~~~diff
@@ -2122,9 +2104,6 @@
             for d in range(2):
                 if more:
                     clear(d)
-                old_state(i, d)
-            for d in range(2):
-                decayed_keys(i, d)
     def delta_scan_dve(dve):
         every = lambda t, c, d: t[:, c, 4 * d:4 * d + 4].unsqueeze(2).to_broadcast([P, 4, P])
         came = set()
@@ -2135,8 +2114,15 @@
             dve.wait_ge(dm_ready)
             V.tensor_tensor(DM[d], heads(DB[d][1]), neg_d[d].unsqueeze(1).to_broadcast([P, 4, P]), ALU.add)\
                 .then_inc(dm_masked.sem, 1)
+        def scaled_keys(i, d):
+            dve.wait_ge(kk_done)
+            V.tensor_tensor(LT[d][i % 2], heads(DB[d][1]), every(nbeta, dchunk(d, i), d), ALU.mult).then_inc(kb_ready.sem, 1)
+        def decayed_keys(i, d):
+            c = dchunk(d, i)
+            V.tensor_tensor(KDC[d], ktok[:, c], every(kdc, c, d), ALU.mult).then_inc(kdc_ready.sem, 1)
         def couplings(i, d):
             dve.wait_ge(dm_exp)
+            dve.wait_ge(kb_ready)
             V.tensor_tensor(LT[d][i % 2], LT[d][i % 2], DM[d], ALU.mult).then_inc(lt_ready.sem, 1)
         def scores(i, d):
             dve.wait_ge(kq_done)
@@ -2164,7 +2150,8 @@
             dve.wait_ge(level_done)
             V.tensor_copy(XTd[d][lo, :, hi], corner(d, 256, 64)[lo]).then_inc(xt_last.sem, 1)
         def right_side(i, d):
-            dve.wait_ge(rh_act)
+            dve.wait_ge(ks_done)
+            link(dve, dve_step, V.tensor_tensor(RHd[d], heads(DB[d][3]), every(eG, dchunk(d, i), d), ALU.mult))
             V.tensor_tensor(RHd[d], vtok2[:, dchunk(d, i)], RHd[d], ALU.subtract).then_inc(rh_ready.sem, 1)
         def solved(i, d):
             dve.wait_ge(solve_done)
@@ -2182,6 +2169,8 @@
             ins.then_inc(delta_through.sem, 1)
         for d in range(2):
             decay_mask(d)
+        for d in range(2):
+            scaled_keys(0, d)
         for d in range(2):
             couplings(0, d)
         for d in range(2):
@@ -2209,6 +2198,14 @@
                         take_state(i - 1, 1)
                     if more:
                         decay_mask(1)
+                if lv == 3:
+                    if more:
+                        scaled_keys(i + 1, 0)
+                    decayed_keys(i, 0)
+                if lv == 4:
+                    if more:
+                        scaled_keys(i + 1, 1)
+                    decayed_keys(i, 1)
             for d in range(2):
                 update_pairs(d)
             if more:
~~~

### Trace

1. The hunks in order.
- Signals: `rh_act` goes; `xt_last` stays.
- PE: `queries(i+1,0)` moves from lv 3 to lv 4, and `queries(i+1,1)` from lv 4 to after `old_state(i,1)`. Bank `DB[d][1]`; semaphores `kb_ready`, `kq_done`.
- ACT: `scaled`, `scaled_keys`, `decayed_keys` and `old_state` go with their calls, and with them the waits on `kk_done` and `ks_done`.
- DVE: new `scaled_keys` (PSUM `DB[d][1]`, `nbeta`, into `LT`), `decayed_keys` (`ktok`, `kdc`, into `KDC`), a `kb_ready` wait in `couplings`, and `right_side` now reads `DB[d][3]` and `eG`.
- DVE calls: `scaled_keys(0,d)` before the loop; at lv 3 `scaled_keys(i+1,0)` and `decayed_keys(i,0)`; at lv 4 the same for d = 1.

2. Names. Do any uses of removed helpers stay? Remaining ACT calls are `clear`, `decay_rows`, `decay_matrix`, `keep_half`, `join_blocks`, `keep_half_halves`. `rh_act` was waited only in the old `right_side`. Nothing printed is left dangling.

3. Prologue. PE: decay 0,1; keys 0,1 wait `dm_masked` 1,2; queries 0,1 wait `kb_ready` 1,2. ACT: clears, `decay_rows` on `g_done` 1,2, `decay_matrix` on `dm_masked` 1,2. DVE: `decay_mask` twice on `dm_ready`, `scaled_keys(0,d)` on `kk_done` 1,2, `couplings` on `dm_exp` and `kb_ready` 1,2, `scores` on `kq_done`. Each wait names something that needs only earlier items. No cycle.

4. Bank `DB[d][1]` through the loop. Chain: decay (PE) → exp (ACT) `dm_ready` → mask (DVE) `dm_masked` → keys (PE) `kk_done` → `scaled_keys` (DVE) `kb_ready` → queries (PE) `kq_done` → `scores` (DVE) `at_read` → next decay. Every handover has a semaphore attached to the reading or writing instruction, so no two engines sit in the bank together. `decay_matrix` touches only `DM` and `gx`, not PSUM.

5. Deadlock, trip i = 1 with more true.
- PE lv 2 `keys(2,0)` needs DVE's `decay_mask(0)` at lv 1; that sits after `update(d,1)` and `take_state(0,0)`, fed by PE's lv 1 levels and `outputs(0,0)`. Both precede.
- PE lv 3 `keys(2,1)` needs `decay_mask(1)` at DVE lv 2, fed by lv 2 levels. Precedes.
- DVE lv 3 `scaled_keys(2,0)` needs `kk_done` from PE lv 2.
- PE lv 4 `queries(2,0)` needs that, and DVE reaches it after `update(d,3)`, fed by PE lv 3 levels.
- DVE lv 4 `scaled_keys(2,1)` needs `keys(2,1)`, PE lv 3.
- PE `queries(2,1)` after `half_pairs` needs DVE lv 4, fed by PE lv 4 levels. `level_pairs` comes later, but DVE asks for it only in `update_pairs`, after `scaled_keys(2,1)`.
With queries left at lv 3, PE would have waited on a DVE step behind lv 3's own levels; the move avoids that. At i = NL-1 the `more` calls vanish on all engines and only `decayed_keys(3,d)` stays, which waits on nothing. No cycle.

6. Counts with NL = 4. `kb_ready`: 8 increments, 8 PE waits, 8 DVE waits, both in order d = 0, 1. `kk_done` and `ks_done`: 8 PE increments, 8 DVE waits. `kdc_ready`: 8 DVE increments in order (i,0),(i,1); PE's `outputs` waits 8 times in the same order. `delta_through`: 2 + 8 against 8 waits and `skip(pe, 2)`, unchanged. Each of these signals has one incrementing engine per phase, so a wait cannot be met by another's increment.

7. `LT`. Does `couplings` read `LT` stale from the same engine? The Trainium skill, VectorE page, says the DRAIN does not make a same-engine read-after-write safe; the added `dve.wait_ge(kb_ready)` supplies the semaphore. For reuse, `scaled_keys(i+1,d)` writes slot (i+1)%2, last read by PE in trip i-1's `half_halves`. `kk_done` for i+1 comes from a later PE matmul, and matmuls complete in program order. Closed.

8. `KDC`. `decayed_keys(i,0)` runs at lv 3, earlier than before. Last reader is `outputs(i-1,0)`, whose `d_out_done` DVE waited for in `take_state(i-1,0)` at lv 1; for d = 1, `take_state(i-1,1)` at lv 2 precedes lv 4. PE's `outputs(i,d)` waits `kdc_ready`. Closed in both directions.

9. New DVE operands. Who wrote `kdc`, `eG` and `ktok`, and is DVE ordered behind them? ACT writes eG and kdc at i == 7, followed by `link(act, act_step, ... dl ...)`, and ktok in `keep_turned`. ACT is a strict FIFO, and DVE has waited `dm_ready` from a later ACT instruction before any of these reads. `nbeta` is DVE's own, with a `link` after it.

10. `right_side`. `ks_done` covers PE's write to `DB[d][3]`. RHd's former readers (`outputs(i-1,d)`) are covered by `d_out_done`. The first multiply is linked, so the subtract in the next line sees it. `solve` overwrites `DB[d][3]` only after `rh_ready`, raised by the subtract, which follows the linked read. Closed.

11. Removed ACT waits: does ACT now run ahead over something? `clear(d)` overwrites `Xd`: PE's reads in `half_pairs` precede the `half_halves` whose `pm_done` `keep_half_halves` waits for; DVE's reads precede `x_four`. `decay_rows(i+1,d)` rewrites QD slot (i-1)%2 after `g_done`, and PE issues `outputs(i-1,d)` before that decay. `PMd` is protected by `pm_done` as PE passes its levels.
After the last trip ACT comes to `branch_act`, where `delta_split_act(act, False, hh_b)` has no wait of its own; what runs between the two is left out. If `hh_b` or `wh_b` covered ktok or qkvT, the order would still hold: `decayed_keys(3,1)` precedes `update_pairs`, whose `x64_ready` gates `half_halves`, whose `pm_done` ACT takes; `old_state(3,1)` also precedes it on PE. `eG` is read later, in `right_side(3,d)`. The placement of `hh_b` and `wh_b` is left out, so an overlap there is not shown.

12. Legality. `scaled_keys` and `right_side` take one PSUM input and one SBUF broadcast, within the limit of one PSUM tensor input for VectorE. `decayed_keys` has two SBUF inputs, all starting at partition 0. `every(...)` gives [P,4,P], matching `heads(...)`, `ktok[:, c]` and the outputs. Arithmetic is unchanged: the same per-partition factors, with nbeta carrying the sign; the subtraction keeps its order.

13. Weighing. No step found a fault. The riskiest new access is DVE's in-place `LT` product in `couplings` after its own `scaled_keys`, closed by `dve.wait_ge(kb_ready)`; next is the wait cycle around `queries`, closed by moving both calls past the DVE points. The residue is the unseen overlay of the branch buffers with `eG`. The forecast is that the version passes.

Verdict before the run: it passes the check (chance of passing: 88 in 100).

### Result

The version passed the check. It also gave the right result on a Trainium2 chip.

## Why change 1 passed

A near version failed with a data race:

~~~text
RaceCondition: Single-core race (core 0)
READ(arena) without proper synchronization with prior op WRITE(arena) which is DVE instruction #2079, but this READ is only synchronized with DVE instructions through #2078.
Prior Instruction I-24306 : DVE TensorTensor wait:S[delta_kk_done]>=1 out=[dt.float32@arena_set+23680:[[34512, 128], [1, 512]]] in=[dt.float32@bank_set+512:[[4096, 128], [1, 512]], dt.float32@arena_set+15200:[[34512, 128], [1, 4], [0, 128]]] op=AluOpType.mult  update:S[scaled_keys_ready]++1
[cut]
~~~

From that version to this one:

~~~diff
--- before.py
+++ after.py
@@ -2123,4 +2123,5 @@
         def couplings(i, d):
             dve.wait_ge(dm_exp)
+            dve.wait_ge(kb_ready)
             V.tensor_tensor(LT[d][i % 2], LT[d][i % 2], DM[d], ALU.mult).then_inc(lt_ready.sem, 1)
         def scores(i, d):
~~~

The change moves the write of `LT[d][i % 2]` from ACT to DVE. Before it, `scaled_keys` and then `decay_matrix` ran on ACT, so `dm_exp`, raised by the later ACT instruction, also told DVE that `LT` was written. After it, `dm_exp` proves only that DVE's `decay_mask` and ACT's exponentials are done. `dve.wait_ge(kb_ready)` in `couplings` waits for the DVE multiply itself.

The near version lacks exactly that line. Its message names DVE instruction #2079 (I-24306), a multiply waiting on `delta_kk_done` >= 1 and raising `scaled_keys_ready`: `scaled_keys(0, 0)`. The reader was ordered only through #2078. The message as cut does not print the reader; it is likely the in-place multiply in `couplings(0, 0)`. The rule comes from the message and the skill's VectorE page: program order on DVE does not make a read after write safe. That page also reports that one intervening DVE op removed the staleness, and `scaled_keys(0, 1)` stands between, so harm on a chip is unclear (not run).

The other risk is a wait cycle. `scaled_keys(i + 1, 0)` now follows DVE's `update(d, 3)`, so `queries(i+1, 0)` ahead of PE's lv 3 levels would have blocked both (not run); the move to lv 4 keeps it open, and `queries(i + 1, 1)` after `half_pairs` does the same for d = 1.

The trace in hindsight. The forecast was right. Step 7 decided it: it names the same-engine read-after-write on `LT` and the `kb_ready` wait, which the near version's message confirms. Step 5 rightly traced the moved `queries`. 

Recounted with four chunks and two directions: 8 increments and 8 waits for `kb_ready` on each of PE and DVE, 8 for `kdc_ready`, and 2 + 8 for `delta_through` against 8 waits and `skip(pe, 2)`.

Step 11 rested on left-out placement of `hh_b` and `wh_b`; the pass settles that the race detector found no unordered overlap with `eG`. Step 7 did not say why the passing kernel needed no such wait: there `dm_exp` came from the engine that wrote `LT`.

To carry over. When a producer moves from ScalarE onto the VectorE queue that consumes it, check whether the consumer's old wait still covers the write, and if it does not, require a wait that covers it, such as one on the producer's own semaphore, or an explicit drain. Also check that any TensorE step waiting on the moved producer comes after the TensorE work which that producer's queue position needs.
• • • • • • •
__Instructions for the task__.
From the entries above, restate word for word the lines from the line containing "1; that sits" to the line containing "lv 3 levels.", both ends included, and nothing more.

__Response area__.
- PE lv 2 `keys(2,0)` needs DVE's `decay_mask(0)` at lv 1; that sits after `update(d,1)` and `take_state(0,0)`, fed by PE's lv 1 levels and `outputs(0,0)`. Both precede.
- PE lv 3 `keys(2,1)` needs `decay_mask(1)` at DVE lv 2, fed by lv 2 levels. Precedes.
- DVE lv 3 `scaled_keys(2,0)` needs `kk_done` from PE lv 2.
- PE lv 4 `queries(2,0)` needs that, and DVE reaches it after `update(d,3)`, fed by PE lv 3 levels.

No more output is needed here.